--- Brief ---
In the records that follow, locate every line with "same" and extract it.
◇ ◇ ◇ ◇ ◇ ◇ ◇
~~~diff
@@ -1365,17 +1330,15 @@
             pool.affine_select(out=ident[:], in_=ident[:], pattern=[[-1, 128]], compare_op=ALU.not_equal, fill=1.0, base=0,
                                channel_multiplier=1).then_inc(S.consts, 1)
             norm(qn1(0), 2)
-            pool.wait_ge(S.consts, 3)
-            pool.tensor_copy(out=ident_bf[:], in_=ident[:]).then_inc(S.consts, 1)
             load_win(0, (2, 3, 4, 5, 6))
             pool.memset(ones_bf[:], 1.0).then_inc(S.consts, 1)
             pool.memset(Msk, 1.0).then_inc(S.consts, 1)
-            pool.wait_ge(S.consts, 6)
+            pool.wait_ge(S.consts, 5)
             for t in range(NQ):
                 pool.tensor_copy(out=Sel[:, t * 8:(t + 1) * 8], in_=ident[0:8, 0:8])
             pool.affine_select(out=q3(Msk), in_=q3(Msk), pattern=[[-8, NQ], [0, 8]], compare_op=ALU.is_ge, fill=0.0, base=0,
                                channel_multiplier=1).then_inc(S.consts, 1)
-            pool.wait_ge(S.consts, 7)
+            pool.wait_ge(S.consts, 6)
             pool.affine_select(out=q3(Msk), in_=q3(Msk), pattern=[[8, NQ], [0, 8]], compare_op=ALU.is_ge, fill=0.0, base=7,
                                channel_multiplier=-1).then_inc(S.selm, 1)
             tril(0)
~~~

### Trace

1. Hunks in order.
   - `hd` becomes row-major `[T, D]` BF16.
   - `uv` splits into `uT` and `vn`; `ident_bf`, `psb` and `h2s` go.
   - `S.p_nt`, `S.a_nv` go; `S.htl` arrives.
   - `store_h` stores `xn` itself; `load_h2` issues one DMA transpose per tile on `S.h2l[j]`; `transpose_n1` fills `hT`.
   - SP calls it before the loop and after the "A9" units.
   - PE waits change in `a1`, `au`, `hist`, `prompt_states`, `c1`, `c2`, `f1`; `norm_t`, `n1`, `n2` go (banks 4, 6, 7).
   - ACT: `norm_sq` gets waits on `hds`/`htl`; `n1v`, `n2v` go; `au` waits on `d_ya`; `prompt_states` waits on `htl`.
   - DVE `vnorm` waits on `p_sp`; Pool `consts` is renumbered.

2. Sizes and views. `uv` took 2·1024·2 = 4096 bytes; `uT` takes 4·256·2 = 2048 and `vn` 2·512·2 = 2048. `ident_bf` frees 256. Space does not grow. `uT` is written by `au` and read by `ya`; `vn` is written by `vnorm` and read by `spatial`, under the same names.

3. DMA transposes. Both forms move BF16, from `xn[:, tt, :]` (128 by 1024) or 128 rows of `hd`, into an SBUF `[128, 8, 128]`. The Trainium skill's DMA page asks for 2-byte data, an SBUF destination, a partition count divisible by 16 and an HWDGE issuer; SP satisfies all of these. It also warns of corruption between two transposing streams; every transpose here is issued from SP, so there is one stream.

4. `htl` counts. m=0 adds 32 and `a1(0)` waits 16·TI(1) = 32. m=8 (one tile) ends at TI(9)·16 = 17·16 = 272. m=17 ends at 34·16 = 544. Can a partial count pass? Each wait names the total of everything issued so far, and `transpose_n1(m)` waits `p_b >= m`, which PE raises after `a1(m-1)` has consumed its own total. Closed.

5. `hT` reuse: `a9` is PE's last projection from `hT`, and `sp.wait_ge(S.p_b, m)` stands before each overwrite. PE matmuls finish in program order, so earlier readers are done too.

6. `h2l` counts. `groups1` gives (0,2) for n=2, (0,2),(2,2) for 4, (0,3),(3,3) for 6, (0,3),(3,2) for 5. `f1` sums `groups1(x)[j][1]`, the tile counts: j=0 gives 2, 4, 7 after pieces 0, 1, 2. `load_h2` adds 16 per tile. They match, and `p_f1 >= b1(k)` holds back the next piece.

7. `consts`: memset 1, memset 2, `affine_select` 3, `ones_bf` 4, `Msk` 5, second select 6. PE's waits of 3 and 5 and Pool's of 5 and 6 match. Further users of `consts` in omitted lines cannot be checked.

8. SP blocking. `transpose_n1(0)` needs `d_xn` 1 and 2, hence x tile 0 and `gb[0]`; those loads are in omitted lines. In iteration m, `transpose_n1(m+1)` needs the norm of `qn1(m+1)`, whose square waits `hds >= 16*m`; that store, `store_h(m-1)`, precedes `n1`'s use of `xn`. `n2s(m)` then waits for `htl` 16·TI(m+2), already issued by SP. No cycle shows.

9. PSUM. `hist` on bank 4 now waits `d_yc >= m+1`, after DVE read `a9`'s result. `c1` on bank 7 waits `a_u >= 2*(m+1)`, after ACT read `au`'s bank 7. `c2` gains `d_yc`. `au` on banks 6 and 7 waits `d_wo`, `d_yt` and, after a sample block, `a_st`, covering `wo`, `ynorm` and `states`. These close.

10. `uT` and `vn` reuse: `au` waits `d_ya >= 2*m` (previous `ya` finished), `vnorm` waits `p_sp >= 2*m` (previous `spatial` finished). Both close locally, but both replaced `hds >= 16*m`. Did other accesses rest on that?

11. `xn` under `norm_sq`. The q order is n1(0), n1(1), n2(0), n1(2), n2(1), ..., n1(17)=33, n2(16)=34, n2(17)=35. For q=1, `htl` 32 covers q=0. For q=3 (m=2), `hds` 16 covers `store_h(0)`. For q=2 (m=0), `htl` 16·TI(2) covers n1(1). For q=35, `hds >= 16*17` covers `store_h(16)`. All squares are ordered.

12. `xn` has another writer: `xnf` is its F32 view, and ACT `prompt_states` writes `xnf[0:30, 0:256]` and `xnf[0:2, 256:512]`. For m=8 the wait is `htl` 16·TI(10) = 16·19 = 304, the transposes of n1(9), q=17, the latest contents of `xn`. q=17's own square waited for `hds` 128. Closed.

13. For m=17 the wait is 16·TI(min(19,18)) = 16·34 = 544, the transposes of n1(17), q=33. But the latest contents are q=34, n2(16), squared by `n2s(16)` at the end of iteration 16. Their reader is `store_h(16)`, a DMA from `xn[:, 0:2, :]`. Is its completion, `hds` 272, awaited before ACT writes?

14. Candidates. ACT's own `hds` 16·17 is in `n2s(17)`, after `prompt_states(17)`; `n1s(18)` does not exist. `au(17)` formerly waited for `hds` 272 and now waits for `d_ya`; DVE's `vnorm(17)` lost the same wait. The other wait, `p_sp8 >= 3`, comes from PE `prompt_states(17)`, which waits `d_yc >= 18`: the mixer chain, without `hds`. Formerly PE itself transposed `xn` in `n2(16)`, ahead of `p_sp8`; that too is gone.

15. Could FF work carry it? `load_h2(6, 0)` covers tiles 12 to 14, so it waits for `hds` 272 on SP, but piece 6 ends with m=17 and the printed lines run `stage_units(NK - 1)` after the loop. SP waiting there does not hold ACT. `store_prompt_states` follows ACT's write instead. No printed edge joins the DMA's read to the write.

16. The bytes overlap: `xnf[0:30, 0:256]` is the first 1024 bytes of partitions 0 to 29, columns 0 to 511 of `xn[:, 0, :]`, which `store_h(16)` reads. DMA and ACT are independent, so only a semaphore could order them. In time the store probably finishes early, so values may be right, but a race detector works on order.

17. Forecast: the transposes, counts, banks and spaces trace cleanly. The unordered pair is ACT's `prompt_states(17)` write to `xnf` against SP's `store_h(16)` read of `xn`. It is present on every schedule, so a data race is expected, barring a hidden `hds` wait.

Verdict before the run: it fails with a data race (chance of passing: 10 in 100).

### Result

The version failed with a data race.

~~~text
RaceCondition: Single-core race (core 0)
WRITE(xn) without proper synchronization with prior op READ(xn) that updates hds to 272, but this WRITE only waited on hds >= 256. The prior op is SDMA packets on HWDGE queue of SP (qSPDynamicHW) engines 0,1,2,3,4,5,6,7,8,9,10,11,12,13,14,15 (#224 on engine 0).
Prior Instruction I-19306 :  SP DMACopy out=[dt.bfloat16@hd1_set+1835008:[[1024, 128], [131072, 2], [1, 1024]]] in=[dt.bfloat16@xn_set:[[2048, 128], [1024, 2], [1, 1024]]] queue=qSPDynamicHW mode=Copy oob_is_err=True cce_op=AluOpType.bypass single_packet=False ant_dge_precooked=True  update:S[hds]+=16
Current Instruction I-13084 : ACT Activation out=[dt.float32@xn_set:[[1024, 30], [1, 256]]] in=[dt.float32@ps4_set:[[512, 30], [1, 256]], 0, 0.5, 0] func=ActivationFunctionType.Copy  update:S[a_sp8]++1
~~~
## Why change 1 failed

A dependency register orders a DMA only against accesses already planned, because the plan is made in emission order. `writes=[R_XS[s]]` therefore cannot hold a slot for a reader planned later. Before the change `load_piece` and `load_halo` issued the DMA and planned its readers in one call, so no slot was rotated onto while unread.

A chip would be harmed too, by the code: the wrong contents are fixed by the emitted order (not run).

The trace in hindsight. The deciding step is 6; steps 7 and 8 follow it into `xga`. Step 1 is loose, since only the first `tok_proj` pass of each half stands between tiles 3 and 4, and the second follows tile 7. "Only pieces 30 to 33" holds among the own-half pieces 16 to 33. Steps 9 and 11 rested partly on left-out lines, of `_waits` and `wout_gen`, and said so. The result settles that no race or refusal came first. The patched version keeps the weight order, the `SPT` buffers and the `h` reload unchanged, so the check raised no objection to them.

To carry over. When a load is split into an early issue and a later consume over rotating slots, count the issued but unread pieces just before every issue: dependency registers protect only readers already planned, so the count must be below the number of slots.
◇ ◇ ◇ ◇ ◇ ◇ ◇
--- Expected answer ---
2. Sizes and views. `uv` took 2·1024·2 = 4096 bytes; `uT` takes 4·256·2 = 2048 and `vn` 2·512·2 = 2048. `ident_bf` frees 256. Space does not grow. `uT` is written by `au` and read by `ya`; `vn` is written by `vnorm` and read by `spatial`, under the same names.
14. Candidates. ACT's own `hds` 16·17 is in `n2s(17)`, after `prompt_states(17)`; `n1s(18)` does not exist. `au(17)` formerly waited for `hds` 272 and now waits for `d_ya`; DVE's `vnorm(17)` lost the same wait. The other wait, `p_sp8 >= 3`, comes from PE `prompt_states(17)`, which waits `d_yc >= 18`: the mixer chain, without `hds`. Formerly PE itself transposed `xn` in `n2(16)`, ahead of `p_sp8`; that too is gone.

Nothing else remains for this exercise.